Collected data
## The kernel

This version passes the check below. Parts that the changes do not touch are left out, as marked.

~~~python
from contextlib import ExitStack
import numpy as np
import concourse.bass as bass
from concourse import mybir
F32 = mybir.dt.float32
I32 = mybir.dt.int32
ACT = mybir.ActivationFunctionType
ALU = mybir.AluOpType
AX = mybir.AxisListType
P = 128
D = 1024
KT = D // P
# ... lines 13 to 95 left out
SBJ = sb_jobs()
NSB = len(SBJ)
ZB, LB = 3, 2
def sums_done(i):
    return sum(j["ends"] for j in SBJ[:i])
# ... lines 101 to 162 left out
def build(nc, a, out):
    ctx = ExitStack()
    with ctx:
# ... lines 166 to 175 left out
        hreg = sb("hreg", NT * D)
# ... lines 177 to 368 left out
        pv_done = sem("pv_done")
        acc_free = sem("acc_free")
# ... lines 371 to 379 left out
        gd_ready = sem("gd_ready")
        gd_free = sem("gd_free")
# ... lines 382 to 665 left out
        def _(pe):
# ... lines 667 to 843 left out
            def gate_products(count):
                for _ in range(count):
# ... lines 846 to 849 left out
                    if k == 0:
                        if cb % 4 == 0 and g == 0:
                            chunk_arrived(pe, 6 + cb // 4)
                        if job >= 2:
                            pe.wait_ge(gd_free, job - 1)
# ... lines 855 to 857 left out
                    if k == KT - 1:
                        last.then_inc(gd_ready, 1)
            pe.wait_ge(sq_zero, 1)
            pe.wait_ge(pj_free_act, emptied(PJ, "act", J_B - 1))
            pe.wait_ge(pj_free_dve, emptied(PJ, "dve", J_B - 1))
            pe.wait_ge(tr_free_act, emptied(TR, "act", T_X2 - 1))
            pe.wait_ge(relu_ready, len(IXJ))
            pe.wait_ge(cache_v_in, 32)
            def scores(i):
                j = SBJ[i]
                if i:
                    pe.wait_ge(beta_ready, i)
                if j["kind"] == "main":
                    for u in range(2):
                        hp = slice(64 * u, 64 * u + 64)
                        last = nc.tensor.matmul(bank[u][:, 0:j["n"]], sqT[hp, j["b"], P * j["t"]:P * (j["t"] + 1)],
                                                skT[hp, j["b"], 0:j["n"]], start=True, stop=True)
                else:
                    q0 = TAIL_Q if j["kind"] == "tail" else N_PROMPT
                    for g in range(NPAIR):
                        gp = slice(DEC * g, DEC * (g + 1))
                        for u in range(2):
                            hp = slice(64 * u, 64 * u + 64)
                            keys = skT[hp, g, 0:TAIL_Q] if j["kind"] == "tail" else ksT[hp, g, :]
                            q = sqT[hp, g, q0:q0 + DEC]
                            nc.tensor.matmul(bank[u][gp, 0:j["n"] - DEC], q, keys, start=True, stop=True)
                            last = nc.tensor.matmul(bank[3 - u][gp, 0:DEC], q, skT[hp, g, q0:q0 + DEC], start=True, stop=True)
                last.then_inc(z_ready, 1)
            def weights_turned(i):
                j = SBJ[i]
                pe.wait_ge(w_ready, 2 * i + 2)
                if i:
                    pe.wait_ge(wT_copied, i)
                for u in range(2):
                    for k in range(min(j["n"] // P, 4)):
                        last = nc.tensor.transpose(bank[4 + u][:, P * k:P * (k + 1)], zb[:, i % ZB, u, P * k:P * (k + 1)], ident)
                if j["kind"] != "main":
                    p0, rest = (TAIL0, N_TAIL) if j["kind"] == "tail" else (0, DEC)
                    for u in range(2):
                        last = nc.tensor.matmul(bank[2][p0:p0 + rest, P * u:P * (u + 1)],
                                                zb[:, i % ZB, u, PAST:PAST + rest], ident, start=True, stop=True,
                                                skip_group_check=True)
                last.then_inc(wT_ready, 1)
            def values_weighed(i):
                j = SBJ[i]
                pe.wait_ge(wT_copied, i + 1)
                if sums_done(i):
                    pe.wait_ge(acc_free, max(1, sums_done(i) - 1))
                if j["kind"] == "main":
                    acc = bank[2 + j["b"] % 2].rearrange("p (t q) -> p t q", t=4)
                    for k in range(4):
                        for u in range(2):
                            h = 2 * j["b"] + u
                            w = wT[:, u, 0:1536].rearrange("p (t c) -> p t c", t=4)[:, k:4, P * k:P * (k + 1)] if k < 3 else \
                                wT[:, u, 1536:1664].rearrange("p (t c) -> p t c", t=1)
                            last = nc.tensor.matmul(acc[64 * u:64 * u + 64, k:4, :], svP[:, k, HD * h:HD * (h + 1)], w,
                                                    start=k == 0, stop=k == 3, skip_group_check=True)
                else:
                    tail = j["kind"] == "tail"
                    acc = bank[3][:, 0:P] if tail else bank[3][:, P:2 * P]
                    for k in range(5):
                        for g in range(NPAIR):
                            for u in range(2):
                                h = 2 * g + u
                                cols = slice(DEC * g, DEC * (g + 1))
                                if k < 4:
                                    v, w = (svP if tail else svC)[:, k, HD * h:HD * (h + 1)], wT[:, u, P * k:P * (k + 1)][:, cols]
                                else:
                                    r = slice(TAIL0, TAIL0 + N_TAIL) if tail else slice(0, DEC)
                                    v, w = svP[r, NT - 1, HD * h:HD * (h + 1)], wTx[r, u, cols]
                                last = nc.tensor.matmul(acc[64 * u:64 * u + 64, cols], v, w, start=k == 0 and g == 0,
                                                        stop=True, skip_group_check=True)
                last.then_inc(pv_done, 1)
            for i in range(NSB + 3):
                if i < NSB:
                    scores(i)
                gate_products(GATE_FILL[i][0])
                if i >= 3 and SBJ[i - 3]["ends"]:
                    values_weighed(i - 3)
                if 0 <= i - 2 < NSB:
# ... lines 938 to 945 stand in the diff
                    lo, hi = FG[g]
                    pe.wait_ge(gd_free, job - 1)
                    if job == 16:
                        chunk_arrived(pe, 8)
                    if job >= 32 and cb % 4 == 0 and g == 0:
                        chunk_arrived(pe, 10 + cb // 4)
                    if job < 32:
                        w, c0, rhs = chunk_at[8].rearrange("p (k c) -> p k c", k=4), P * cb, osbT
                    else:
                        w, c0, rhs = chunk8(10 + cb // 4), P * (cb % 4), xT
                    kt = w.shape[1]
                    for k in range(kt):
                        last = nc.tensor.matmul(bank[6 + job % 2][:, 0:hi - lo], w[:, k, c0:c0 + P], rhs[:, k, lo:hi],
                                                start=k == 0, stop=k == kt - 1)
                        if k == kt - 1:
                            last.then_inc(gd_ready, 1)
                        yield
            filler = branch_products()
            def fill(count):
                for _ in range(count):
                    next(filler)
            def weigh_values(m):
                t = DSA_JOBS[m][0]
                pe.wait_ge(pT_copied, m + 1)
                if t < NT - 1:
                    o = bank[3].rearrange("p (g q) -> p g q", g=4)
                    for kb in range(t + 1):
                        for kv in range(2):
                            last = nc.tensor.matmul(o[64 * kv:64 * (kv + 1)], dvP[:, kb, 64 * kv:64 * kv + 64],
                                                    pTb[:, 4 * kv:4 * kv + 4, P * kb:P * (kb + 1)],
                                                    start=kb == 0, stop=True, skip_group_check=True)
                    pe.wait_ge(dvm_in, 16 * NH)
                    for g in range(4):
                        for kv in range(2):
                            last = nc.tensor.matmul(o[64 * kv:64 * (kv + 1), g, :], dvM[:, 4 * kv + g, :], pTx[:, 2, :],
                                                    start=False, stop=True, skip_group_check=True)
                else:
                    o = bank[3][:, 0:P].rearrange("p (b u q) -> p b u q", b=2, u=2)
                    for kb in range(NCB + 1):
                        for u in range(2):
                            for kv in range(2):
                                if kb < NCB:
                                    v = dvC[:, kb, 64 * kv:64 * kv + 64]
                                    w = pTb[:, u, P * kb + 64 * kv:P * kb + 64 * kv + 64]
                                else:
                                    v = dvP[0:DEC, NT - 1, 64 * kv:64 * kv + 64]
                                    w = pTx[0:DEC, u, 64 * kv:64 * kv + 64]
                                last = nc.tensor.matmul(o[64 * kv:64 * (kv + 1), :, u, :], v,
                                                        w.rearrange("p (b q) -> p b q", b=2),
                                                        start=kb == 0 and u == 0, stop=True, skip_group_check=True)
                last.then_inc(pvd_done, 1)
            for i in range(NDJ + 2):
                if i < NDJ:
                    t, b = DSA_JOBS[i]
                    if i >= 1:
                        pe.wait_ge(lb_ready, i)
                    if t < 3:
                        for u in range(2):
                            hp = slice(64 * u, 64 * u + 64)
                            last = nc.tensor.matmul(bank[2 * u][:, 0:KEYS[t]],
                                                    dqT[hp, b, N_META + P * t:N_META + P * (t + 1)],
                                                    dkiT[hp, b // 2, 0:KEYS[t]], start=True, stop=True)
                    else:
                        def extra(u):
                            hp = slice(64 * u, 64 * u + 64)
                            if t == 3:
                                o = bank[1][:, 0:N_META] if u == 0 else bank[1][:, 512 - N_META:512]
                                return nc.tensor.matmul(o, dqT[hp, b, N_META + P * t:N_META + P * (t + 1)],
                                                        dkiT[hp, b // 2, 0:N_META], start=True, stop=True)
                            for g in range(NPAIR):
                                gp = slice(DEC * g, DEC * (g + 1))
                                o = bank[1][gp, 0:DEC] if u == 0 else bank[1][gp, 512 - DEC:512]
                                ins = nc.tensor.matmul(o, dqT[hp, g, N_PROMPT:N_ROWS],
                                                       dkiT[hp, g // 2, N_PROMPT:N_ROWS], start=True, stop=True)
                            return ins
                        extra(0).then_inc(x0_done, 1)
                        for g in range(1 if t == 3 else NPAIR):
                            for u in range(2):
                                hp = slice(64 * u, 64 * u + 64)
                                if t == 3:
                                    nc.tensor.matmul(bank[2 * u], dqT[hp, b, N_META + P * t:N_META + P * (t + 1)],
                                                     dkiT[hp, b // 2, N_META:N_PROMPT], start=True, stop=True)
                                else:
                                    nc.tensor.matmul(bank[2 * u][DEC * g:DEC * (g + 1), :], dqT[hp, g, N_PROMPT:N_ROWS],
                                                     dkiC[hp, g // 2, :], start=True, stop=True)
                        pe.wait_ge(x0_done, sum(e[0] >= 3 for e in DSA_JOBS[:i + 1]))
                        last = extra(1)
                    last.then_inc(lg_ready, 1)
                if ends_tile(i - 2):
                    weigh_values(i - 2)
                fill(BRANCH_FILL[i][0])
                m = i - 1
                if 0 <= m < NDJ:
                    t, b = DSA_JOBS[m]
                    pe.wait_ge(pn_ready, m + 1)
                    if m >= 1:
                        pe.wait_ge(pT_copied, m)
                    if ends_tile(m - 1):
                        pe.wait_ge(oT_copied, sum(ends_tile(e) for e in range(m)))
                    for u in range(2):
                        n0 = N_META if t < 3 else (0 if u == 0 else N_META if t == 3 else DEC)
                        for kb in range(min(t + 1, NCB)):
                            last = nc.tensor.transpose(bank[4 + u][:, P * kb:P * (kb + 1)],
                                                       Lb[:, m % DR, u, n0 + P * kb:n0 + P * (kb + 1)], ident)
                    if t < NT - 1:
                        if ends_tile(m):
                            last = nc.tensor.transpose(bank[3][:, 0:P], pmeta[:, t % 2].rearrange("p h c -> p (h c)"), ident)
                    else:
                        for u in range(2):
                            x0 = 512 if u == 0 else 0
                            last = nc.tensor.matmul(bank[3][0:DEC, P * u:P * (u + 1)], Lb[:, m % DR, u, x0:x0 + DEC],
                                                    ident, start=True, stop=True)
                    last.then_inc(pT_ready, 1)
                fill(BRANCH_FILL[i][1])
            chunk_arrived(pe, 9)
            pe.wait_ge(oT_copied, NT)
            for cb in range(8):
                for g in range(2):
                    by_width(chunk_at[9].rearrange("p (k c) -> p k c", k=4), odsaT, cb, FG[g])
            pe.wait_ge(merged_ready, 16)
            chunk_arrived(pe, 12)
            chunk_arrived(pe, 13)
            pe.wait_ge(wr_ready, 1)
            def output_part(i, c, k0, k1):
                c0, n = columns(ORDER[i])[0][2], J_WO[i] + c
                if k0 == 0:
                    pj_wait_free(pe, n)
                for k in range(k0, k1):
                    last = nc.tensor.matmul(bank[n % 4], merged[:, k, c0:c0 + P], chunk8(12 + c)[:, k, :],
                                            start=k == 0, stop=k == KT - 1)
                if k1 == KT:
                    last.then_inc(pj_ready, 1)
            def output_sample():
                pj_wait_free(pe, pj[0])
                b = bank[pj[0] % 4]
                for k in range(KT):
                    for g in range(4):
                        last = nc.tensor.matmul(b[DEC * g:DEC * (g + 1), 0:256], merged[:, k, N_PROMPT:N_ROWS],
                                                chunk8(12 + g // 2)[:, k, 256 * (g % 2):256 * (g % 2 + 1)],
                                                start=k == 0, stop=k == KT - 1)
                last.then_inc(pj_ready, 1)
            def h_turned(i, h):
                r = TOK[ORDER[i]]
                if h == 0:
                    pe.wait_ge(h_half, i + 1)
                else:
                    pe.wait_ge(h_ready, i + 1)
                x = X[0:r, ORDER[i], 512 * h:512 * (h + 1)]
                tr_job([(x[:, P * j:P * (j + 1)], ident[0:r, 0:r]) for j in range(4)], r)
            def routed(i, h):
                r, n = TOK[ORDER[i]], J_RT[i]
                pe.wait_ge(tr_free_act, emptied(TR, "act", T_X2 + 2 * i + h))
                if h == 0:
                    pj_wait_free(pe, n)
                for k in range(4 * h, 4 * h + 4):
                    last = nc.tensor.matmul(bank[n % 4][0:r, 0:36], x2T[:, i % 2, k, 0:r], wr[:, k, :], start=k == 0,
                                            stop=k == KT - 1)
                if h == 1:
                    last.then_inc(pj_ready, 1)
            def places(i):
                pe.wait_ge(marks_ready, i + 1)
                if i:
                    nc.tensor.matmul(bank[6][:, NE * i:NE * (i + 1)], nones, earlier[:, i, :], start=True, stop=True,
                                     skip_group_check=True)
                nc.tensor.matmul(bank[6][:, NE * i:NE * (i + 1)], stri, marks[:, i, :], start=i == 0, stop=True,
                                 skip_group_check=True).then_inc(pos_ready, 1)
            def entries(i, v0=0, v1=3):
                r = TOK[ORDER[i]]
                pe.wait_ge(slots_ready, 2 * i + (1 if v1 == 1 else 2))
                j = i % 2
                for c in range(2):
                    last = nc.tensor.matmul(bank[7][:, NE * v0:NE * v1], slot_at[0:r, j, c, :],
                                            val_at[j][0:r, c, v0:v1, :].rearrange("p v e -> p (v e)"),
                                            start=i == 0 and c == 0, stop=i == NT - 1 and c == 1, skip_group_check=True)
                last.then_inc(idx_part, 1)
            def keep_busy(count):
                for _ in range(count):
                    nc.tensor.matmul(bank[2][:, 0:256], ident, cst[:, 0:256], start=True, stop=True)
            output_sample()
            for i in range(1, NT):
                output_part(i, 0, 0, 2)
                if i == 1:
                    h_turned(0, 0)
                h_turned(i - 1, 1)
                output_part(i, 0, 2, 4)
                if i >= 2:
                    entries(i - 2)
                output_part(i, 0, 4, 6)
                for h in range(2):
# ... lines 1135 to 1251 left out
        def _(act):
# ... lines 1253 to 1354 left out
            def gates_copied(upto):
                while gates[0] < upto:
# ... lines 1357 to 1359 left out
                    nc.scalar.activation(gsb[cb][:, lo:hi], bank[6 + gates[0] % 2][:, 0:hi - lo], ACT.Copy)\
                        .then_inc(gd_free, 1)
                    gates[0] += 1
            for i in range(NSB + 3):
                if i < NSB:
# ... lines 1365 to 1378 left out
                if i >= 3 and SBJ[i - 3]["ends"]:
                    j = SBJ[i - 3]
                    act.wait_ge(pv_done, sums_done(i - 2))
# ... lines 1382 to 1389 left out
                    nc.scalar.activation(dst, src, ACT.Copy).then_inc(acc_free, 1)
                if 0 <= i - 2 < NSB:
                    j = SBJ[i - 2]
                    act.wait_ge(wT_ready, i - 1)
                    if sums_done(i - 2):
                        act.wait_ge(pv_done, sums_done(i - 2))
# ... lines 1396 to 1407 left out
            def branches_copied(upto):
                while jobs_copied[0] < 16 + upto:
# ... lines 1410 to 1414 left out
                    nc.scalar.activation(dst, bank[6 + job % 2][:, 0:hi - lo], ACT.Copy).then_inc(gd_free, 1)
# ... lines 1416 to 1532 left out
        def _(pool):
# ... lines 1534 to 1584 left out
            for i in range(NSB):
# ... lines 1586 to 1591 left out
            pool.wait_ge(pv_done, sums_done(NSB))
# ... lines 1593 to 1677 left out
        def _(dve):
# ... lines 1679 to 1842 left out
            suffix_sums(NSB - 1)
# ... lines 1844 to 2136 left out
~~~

:: What is required ::
Transcribe exactly, and only, the lines from the opening line of the records through the line containing "ctx = ExitStack()".

:: Expected answer ::
## The kernel

This version passes the check below. Parts that the changes do not touch are left out, as marked.

~~~python
from contextlib import ExitStack
import numpy as np
import concourse.bass as bass
from concourse import mybir
F32 = mybir.dt.float32
I32 = mybir.dt.int32
ACT = mybir.ActivationFunctionType
ALU = mybir.AluOpType
AX = mybir.AxisListType
P = 128
D = 1024
KT = D // P
# ... lines 13 to 95 left out
SBJ = sb_jobs()
NSB = len(SBJ)
ZB, LB = 3, 2
def sums_done(i):
    return sum(j["ends"] for j in SBJ[:i])
# ... lines 101 to 162 left out
def build(nc, a, out):
    ctx = ExitStack()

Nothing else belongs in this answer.